# WORK ORDER
Where the string "scaled" appears in a line of the data, show that line.

# Stored data
════════════════════

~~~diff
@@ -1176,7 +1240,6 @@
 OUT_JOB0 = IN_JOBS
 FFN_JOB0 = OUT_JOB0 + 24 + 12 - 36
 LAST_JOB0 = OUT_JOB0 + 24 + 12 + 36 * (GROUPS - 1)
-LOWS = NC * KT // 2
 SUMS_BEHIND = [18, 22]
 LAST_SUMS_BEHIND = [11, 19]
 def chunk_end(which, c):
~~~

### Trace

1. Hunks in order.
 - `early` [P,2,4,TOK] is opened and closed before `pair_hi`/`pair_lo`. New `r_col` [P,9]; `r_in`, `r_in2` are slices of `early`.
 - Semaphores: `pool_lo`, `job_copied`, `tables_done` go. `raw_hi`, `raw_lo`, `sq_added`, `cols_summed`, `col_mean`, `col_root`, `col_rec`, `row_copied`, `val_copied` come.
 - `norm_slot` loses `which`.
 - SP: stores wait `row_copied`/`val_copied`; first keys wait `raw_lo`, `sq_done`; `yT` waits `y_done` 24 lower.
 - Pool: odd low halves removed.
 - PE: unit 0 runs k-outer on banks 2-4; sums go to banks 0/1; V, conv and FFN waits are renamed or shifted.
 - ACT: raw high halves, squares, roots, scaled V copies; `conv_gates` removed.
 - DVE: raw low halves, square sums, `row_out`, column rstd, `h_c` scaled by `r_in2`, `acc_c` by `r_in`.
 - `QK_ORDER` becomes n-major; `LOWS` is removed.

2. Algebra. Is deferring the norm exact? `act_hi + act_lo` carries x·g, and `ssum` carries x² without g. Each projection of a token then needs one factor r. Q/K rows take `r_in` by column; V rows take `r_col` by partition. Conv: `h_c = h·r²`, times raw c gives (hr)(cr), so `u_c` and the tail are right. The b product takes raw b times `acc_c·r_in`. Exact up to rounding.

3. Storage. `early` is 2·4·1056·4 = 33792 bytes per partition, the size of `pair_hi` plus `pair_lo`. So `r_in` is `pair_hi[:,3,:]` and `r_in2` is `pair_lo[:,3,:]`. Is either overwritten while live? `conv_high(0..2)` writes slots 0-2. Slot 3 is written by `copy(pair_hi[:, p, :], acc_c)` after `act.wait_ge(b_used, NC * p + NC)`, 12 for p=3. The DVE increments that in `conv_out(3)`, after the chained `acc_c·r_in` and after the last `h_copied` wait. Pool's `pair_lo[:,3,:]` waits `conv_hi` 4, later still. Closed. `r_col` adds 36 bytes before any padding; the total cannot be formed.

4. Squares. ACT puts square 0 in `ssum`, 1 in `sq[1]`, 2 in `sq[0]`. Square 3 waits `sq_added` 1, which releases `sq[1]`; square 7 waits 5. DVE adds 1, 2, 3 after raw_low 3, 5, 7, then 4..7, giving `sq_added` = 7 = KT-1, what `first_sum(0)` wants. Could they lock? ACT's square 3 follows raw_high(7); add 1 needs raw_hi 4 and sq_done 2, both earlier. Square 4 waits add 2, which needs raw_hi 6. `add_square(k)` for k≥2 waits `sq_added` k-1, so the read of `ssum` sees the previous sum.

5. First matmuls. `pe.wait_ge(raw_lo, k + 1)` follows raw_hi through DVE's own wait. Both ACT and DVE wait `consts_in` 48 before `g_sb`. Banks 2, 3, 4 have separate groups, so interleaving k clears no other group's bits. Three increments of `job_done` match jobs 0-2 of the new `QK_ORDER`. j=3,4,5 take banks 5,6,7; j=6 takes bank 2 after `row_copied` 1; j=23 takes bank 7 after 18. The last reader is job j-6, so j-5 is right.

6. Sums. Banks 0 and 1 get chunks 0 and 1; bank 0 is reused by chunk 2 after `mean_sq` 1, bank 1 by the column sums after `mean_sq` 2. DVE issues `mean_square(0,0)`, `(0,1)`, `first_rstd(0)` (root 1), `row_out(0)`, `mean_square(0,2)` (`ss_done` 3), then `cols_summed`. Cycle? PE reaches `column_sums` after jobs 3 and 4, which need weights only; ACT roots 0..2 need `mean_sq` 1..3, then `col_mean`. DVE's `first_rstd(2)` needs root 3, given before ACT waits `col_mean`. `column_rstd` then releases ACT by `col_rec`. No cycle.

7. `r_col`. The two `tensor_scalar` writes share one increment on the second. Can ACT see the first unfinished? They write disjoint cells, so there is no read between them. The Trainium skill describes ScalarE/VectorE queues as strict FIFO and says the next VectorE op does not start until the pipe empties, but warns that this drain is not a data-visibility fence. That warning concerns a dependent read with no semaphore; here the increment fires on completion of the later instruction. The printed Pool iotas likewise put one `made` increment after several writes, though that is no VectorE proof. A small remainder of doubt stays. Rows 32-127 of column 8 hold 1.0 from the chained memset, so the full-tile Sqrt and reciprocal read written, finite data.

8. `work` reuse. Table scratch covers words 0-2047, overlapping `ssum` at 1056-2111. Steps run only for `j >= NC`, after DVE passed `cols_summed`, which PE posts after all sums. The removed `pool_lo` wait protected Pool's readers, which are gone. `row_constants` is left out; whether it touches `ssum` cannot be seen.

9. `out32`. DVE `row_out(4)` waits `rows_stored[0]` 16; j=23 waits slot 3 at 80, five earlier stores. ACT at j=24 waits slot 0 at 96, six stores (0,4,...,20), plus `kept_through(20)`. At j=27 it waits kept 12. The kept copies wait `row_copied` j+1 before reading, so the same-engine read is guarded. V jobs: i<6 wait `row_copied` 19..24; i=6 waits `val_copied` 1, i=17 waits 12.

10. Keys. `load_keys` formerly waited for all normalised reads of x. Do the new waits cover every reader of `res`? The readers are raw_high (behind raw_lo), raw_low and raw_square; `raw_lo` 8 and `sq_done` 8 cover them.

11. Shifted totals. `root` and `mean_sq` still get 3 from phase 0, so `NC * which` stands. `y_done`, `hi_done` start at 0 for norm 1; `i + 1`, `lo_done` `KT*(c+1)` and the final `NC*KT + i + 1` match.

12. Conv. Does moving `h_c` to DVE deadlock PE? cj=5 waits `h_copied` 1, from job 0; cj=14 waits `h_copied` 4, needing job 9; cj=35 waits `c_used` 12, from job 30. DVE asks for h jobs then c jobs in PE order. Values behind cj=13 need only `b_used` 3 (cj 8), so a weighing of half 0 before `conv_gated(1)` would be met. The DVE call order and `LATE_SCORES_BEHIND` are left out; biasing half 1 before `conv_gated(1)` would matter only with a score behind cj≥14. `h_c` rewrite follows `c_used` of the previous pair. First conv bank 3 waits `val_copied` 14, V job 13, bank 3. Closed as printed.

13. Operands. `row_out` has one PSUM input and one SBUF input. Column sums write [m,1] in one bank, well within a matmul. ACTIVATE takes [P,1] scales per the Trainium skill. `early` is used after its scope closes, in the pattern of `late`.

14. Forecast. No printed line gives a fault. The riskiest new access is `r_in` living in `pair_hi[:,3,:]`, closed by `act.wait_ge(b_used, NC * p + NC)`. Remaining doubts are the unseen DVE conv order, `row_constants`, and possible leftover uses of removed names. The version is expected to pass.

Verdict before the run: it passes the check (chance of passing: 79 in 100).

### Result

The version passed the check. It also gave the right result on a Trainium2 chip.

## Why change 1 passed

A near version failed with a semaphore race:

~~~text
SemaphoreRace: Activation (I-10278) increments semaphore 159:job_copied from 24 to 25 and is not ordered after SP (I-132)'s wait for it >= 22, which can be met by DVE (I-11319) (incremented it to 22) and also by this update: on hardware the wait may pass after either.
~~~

════════════════════

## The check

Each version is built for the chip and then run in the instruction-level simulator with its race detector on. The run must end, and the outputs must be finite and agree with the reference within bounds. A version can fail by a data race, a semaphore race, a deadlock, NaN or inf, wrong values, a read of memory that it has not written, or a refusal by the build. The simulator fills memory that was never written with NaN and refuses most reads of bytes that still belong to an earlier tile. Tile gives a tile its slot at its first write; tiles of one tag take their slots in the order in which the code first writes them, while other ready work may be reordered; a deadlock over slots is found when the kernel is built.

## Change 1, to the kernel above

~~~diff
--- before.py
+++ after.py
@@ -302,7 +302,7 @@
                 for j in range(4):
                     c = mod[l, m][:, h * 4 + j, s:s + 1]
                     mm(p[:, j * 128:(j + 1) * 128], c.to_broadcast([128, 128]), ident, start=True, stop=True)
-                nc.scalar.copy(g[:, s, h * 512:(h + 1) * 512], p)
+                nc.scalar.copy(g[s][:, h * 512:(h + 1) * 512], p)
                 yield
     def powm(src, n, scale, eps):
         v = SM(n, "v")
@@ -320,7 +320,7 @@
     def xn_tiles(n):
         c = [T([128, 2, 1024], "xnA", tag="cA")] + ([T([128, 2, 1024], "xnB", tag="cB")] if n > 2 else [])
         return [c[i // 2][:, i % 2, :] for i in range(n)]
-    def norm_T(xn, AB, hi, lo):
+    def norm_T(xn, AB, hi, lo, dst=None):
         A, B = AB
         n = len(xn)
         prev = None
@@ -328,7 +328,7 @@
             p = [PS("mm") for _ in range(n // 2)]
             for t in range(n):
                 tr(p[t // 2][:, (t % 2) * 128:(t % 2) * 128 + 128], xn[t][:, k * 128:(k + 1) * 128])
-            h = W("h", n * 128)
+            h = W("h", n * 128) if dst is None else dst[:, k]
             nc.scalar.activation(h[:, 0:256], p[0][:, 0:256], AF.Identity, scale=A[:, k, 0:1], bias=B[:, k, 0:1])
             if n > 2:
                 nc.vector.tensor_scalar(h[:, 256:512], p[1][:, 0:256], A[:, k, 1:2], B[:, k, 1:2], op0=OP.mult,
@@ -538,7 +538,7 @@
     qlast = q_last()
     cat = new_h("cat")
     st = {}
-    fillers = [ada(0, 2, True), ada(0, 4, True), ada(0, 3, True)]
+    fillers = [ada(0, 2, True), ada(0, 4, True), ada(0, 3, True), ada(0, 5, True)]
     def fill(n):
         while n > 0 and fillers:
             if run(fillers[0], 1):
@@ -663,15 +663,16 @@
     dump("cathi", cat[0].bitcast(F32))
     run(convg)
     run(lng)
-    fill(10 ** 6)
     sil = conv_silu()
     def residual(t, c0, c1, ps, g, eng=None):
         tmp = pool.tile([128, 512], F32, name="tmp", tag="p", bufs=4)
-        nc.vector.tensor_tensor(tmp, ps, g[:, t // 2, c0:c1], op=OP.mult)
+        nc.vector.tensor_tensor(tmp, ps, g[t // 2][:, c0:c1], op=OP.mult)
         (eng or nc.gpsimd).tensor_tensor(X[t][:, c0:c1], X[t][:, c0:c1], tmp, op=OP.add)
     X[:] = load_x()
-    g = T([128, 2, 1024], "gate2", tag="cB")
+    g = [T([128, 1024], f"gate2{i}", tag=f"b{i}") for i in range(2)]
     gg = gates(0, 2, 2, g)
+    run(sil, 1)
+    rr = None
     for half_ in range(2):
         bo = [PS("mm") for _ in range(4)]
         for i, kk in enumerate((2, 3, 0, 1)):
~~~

════════════════════

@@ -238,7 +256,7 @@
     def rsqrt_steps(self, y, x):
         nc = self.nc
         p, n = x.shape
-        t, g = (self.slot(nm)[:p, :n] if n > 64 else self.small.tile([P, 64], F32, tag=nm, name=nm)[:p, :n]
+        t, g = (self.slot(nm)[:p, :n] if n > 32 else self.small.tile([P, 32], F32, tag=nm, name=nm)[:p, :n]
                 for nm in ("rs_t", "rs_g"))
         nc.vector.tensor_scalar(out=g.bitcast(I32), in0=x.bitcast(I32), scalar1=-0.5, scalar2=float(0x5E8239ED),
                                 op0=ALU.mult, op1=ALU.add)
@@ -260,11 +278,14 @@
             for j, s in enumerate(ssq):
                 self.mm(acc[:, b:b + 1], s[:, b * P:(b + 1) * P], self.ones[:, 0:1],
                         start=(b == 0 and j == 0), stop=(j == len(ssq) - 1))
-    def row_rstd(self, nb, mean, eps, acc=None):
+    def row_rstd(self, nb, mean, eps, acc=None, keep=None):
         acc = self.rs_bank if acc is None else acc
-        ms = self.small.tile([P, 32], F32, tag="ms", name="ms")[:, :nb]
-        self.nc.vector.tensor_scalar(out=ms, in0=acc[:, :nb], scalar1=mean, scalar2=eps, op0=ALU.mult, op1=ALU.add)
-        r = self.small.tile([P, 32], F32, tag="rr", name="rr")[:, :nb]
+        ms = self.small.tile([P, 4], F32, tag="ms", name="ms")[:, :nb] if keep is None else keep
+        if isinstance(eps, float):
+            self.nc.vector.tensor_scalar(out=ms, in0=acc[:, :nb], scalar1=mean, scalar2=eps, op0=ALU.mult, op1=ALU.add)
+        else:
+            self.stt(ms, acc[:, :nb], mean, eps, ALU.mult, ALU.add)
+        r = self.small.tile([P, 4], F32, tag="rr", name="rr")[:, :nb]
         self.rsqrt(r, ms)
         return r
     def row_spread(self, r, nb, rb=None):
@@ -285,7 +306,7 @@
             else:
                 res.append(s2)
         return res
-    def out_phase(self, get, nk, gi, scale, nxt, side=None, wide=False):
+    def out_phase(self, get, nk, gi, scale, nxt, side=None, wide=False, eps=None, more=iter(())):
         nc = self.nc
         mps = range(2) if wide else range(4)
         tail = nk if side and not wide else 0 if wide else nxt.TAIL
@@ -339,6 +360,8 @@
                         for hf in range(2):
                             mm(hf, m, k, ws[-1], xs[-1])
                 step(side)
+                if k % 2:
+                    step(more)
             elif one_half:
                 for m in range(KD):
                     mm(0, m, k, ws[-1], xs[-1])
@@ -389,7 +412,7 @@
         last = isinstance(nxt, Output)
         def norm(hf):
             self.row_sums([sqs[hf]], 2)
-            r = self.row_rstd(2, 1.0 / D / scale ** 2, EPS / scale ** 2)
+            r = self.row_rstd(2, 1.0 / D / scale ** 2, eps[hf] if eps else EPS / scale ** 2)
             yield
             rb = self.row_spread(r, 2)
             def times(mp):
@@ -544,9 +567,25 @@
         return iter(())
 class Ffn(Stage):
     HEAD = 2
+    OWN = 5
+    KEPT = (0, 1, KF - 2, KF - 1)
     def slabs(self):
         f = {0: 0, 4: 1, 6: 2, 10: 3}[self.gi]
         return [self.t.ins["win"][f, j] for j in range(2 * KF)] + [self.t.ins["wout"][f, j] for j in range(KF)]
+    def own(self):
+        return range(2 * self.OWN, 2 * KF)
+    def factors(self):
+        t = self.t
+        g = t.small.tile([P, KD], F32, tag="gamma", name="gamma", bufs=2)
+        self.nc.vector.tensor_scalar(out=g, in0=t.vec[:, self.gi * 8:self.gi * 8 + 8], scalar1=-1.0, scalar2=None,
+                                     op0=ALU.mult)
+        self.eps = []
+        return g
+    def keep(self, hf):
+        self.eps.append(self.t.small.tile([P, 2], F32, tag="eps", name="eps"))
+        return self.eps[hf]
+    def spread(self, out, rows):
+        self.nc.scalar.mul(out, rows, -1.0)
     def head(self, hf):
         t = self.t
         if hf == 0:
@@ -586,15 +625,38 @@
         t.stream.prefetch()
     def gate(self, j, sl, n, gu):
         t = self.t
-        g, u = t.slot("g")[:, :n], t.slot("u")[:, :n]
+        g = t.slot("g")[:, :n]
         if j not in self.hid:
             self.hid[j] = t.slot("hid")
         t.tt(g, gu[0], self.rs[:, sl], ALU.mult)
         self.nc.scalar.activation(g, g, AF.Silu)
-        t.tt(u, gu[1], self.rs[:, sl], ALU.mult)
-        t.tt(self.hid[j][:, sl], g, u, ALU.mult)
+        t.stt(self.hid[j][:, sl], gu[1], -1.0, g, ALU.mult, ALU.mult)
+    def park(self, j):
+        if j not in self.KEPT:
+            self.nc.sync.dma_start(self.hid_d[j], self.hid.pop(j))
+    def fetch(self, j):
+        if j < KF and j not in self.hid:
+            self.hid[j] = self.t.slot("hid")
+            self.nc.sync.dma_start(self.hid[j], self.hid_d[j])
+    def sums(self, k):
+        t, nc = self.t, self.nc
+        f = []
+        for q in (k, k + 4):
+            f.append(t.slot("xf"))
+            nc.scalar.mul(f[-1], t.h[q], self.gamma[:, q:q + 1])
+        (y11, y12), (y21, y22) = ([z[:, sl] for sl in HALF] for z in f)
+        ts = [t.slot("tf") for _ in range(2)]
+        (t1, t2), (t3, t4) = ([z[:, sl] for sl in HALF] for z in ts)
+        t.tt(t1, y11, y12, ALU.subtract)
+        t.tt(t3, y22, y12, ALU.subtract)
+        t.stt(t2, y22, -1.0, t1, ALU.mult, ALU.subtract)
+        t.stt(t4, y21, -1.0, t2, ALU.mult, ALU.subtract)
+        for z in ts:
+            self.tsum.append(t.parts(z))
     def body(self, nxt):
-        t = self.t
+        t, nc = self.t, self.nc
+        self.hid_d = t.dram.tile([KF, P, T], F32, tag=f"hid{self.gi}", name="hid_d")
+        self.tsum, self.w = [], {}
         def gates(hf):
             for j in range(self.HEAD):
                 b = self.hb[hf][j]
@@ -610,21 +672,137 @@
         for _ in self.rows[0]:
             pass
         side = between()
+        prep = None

════════════════════

# ANSWER
 - ACT: raw high halves, squares, roots, scaled V copies; `conv_gates` removed.
 - DVE: raw low halves, square sums, `row_out`, column rstd, `h_c` scaled by `r_in2`, `acc_c` by `r_in`.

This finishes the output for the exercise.